» **How to complete this task**:
Every line of the material is to be repeated exactly as it stands.
━━━━━━━━━━━━━━━━━━━━
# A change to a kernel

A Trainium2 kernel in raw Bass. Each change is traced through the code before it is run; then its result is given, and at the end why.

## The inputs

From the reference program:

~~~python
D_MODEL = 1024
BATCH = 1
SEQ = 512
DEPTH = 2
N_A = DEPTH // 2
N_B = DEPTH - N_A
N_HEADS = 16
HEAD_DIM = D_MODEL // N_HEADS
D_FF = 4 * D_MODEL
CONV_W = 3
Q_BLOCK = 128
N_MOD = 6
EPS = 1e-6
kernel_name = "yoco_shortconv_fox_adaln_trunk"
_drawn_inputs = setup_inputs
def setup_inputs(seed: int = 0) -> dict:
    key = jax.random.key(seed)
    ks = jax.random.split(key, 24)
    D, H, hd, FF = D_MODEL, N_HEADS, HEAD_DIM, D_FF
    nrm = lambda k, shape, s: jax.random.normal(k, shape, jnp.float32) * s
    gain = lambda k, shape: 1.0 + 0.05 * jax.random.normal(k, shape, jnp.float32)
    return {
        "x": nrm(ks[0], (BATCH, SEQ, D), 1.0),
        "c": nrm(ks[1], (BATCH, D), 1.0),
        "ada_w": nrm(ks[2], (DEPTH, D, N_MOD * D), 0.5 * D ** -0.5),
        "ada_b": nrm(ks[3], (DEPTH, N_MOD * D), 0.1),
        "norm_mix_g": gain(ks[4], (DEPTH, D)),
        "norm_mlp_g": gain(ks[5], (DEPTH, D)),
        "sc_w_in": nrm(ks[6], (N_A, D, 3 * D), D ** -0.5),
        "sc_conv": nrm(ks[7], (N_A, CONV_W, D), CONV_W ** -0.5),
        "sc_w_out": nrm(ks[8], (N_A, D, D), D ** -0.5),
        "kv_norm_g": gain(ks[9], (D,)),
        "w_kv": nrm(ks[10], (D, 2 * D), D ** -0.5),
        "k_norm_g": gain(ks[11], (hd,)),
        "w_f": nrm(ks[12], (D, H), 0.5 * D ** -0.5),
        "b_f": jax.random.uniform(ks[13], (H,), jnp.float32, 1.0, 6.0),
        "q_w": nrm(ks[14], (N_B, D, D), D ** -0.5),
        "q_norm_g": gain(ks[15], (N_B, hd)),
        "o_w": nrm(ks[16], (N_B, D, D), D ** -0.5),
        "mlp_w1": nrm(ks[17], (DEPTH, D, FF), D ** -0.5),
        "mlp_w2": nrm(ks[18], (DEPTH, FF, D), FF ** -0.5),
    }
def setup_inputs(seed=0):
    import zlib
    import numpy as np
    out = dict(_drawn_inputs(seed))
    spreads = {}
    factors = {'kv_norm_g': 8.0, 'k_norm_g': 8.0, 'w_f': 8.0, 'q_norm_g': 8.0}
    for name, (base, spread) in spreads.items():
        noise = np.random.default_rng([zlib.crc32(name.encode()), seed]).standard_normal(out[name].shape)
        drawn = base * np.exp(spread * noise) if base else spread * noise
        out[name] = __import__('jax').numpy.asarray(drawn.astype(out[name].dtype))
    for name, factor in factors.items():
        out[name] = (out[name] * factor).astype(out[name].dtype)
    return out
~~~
━━━━━━━━━━━━━━━━━━━━
» **Response below**:
# A change to a kernel

A Trainium2 kernel in raw Bass. Each change is traced through the code before it is run; then its result is given, and at the end why.

## The inputs

From the reference program:

~~~python
D_MODEL = 1024
BATCH = 1
SEQ = 512
DEPTH = 2
N_A = DEPTH // 2
N_B = DEPTH - N_A
N_HEADS = 16
HEAD_DIM = D_MODEL // N_HEADS
D_FF = 4 * D_MODEL
CONV_W = 3
Q_BLOCK = 128
N_MOD = 6
EPS = 1e-6
kernel_name = "yoco_shortconv_fox_adaln_trunk"
_drawn_inputs = setup_inputs
def setup_inputs(seed: int = 0) -> dict:
    key = jax.random.key(seed)
    ks = jax.random.split(key, 24)
    D, H, hd, FF = D_MODEL, N_HEADS, HEAD_DIM, D_FF
    nrm = lambda k, shape, s: jax.random.normal(k, shape, jnp.float32) * s
    gain = lambda k, shape: 1.0 + 0.05 * jax.random.normal(k, shape, jnp.float32)
    return {
        "x": nrm(ks[0], (BATCH, SEQ, D), 1.0),
        "c": nrm(ks[1], (BATCH, D), 1.0),
        "ada_w": nrm(ks[2], (DEPTH, D, N_MOD * D), 0.5 * D ** -0.5),
        "ada_b": nrm(ks[3], (DEPTH, N_MOD * D), 0.1),
        "norm_mix_g": gain(ks[4], (DEPTH, D)),
        "norm_mlp_g": gain(ks[5], (DEPTH, D)),
        "sc_w_in": nrm(ks[6], (N_A, D, 3 * D), D ** -0.5),
        "sc_conv": nrm(ks[7], (N_A, CONV_W, D), CONV_W ** -0.5),
        "sc_w_out": nrm(ks[8], (N_A, D, D), D ** -0.5),
        "kv_norm_g": gain(ks[9], (D,)),
        "w_kv": nrm(ks[10], (D, 2 * D), D ** -0.5),
        "k_norm_g": gain(ks[11], (hd,)),
        "w_f": nrm(ks[12], (D, H), 0.5 * D ** -0.5),
        "b_f": jax.random.uniform(ks[13], (H,), jnp.float32, 1.0, 6.0),
        "q_w": nrm(ks[14], (N_B, D, D), D ** -0.5),
        "q_norm_g": gain(ks[15], (N_B, hd)),
        "o_w": nrm(ks[16], (N_B, D, D), D ** -0.5),
        "mlp_w1": nrm(ks[17], (DEPTH, D, FF), D ** -0.5),
        "mlp_w2": nrm(ks[18], (DEPTH, FF, D), FF ** -0.5),
    }
def setup_inputs(seed=0):
    import zlib
    import numpy as np
    out = dict(_drawn_inputs(seed))
    spreads = {}
    factors = {'kv_norm_g': 8.0, 'k_norm_g': 8.0, 'w_f': 8.0, 'q_norm_g': 8.0}
    for name, (base, spread) in spreads.items():
        noise = np.random.default_rng([zlib.crc32(name.encode()), seed]).standard_normal(out[name].shape)
        drawn = base * np.exp(spread * noise) if base else spread * noise
        out[name] = __import__('jax').numpy.asarray(drawn.astype(out[name].dtype))
    for name, factor in factors.items():
        out[name] = (out[name] * factor).astype(out[name].dtype)
    return out
~~~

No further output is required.